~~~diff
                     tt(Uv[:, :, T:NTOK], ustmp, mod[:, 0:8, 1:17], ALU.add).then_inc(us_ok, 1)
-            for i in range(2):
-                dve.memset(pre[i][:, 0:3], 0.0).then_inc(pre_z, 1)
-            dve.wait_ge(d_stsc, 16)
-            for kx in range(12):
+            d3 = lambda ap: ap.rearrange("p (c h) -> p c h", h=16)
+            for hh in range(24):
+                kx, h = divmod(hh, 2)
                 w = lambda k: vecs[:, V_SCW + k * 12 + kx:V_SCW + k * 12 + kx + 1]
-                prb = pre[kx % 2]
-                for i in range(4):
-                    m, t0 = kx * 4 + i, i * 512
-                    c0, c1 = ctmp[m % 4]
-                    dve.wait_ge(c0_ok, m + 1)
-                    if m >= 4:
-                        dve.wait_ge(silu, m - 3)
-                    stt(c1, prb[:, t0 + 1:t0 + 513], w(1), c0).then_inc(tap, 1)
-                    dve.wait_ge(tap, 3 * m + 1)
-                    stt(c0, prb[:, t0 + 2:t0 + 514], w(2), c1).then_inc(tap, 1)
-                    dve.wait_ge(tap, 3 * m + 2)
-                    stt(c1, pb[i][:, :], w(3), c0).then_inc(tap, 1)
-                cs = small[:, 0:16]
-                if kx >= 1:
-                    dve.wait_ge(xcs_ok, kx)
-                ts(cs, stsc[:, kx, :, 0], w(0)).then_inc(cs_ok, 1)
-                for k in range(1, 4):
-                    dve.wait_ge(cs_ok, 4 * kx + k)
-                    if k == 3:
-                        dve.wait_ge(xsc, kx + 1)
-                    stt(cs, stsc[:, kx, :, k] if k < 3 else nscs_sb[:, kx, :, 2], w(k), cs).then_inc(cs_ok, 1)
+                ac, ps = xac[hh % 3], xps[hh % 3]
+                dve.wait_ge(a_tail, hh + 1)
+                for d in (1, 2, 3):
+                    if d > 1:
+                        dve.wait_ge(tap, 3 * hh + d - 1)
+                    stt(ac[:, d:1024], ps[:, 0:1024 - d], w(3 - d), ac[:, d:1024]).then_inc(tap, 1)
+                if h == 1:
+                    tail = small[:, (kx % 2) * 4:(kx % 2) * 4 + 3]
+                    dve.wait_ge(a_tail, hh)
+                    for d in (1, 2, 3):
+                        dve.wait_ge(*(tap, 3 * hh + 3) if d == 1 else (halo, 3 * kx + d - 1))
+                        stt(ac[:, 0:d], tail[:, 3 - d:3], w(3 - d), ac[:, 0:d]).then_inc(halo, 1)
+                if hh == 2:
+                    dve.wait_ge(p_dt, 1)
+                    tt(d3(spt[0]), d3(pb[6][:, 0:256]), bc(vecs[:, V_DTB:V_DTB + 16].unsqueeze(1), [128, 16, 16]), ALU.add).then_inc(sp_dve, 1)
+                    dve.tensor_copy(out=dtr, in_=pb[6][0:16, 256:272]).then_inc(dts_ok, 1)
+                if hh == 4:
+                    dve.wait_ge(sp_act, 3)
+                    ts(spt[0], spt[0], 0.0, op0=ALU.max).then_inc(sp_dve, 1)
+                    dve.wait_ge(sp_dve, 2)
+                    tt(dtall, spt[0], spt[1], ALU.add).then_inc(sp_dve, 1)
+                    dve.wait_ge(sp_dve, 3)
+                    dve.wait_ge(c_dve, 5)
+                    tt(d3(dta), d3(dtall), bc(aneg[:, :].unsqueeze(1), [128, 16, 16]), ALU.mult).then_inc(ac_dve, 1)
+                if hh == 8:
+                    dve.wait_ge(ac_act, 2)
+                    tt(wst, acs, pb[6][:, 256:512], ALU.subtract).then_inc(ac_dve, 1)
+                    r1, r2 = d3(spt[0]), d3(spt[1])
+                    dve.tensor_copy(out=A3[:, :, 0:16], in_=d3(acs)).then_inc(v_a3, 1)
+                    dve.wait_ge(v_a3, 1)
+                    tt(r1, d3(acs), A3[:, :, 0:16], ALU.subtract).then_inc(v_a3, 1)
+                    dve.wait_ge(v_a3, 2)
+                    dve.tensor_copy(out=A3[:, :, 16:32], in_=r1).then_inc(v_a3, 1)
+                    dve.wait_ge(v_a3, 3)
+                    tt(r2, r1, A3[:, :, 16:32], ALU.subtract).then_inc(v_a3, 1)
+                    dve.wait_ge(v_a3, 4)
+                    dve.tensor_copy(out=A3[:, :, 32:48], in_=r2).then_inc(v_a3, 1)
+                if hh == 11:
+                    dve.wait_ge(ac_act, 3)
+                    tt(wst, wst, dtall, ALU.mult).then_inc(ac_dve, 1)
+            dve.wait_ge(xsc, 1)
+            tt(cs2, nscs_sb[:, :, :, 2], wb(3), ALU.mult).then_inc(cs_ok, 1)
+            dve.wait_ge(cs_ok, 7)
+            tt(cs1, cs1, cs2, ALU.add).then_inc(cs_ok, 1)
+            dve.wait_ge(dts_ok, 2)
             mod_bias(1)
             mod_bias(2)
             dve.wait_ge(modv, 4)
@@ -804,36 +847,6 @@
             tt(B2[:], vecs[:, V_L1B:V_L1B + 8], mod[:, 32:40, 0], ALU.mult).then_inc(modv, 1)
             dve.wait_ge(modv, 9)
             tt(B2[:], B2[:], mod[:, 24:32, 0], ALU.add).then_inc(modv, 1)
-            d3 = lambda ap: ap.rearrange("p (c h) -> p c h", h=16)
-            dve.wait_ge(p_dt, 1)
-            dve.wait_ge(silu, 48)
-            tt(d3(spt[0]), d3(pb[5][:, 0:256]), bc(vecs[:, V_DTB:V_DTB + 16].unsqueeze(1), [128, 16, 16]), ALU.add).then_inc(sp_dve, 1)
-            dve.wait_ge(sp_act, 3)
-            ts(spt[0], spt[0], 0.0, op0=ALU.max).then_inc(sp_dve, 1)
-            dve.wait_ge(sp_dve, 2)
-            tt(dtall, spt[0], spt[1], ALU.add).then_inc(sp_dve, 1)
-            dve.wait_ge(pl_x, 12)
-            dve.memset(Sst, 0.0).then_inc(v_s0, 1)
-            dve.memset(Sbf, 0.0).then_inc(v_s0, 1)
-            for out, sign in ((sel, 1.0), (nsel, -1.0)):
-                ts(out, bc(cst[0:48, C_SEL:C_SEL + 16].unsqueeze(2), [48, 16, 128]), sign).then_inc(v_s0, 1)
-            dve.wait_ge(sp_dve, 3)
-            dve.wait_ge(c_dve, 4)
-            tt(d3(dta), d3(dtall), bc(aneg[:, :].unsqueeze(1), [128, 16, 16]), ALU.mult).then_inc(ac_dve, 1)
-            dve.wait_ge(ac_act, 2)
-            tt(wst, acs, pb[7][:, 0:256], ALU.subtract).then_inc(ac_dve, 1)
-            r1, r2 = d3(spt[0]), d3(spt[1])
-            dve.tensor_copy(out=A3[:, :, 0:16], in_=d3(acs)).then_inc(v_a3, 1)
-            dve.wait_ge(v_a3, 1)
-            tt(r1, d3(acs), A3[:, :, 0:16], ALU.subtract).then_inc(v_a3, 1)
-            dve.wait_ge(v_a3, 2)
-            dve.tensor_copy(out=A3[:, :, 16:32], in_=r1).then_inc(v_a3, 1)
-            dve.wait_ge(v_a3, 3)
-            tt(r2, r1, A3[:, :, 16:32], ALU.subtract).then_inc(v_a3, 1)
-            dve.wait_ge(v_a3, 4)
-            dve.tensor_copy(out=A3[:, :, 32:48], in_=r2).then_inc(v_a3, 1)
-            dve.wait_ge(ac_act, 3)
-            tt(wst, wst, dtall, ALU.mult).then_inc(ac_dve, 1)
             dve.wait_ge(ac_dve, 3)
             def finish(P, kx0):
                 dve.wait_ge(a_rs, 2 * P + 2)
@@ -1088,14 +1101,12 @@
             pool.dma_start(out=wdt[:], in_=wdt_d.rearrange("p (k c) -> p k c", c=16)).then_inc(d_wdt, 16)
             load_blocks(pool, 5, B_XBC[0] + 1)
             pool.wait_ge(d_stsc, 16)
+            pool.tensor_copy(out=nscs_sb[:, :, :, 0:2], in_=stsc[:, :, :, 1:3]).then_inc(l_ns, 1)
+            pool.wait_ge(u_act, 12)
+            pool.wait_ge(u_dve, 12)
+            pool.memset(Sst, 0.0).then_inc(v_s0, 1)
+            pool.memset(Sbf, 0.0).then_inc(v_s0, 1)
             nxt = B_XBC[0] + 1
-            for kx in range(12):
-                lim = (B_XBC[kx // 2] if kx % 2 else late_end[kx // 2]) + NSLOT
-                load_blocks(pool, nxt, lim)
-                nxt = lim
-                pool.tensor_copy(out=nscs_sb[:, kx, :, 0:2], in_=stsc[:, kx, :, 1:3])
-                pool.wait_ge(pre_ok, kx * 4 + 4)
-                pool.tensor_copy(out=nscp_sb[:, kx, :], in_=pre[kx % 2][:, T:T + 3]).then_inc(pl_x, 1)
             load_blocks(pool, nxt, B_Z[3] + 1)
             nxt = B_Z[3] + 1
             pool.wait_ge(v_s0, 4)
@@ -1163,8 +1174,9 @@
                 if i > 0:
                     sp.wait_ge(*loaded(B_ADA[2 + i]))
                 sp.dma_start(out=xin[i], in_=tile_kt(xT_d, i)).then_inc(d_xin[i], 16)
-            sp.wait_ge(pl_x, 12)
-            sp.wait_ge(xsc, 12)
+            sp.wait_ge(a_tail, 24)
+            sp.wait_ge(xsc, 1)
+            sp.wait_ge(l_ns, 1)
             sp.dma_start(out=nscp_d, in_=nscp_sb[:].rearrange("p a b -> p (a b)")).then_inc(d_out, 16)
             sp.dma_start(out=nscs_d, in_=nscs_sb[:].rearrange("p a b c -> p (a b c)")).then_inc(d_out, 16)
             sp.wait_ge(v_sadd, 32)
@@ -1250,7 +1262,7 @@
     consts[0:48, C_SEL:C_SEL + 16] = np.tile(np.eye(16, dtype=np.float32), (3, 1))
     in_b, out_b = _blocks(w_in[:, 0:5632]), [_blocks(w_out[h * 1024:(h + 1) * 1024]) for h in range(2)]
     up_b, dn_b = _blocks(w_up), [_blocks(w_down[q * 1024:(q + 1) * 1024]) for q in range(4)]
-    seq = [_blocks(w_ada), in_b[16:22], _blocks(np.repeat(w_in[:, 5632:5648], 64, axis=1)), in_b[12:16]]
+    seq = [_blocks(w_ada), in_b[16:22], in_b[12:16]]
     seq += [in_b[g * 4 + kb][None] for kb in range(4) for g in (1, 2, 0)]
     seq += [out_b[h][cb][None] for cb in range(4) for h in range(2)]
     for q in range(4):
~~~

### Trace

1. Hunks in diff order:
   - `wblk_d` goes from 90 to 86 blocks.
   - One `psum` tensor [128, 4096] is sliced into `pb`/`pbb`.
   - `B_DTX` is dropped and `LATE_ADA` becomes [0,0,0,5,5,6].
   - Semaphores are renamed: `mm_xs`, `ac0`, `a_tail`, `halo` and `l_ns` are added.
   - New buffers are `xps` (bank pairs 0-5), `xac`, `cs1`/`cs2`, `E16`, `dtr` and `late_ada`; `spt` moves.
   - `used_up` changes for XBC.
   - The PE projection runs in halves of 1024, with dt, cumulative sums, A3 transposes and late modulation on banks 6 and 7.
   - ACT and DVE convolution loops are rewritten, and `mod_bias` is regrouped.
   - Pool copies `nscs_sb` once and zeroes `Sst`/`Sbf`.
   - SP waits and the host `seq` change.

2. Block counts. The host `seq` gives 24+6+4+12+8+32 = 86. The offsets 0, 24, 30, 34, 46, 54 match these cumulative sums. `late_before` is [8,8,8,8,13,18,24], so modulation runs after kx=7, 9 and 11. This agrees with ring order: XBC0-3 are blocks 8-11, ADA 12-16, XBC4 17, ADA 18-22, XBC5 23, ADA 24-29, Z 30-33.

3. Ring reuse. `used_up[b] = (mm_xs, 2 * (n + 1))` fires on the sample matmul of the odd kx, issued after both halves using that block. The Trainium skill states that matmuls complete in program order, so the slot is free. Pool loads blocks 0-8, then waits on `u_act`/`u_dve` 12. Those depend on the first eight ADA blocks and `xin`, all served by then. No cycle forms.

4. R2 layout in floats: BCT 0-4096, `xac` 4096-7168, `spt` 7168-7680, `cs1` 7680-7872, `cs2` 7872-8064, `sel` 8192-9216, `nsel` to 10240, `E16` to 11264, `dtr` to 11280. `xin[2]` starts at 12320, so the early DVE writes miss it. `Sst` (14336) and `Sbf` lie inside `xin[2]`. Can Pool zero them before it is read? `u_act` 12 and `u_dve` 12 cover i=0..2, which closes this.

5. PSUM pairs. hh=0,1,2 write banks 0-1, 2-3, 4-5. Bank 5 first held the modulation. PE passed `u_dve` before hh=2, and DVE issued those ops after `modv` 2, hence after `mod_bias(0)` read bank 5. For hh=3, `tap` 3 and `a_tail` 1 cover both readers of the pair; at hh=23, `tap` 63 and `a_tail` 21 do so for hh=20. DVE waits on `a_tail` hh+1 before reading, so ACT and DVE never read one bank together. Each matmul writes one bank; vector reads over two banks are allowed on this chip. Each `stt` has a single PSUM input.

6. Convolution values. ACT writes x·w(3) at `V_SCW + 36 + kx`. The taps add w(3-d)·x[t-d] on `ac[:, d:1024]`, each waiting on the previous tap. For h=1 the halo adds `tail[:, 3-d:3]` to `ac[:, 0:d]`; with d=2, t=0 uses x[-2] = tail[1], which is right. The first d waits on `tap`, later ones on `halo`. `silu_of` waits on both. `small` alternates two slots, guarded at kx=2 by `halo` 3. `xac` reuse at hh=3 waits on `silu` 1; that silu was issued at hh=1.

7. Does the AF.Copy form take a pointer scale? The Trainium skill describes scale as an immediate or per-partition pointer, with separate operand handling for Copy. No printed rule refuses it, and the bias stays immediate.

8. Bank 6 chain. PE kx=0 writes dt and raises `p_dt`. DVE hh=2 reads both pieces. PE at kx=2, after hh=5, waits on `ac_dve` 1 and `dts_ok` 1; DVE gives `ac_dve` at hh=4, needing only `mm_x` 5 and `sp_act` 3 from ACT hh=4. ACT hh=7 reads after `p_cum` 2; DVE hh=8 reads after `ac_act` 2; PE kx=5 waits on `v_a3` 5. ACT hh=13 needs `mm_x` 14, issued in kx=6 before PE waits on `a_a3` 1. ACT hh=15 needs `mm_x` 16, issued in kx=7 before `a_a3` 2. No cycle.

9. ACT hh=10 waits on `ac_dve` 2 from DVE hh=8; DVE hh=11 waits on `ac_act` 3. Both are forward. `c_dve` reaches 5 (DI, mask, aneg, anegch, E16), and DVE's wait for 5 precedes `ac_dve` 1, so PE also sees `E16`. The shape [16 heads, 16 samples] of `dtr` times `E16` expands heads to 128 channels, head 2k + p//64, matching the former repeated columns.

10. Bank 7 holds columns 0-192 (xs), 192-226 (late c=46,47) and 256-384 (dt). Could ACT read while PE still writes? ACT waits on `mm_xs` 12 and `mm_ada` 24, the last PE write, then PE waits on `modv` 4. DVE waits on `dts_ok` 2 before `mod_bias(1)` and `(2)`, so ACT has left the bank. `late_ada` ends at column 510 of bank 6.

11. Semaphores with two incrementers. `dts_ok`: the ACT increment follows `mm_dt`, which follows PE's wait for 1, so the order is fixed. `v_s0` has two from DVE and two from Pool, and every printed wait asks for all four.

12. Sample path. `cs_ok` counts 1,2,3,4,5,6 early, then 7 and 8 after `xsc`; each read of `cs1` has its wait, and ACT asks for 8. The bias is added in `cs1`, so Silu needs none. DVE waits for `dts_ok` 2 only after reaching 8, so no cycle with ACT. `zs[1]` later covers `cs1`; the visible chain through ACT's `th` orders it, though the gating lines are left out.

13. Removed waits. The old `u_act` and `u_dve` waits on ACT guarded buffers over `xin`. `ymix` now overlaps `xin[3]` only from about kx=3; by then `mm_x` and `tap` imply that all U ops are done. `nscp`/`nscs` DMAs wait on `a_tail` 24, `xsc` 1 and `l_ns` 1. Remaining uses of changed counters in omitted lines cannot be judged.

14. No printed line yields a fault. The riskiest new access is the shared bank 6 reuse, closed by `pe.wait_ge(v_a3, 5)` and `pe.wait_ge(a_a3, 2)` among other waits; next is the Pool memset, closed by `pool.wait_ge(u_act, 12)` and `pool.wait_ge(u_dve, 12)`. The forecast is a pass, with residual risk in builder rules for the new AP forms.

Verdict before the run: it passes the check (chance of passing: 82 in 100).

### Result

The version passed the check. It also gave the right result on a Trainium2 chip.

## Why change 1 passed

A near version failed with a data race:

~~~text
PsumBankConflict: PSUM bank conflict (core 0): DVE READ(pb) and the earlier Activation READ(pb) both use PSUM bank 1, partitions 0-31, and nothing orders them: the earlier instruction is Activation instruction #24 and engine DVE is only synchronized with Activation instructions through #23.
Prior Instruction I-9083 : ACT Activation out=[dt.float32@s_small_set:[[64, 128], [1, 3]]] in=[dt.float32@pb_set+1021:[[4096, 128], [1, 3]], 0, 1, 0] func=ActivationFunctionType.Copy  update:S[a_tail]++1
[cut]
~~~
━━━━━━
# Assigned task:
Search the listing for the word "left" and return each line that holds it.

# Answer box:
10. Bank 7 holds columns 0-192 (xs), 192-226 (late c=46,47) and 256-384 (dt). Could ACT read while PE still writes? ACT waits on `mm_xs` 12 and `mm_ada` 24, the last PE write, then PE waits on `modv` 4. DVE waits on `dts_ok` 2 before `mod_bias(1)` and `(2)`, so ACT has left the bank. `late_ada` ends at column 510 of bank 6.
12. Sample path. `cs_ok` counts 1,2,3,4,5,6 early, then 7 and 8 after `xsc`; each read of `cs1` has its wait, and ACT asks for 8. The bias is added in `cs1`, so Silu needs none. DVE waits for `dts_ok` 2 only after reaching 8, so no cycle with ACT. `zs[1]` later covers `cs1`; the visible chain through ACT's `th` orders it, though the gating lines are left out.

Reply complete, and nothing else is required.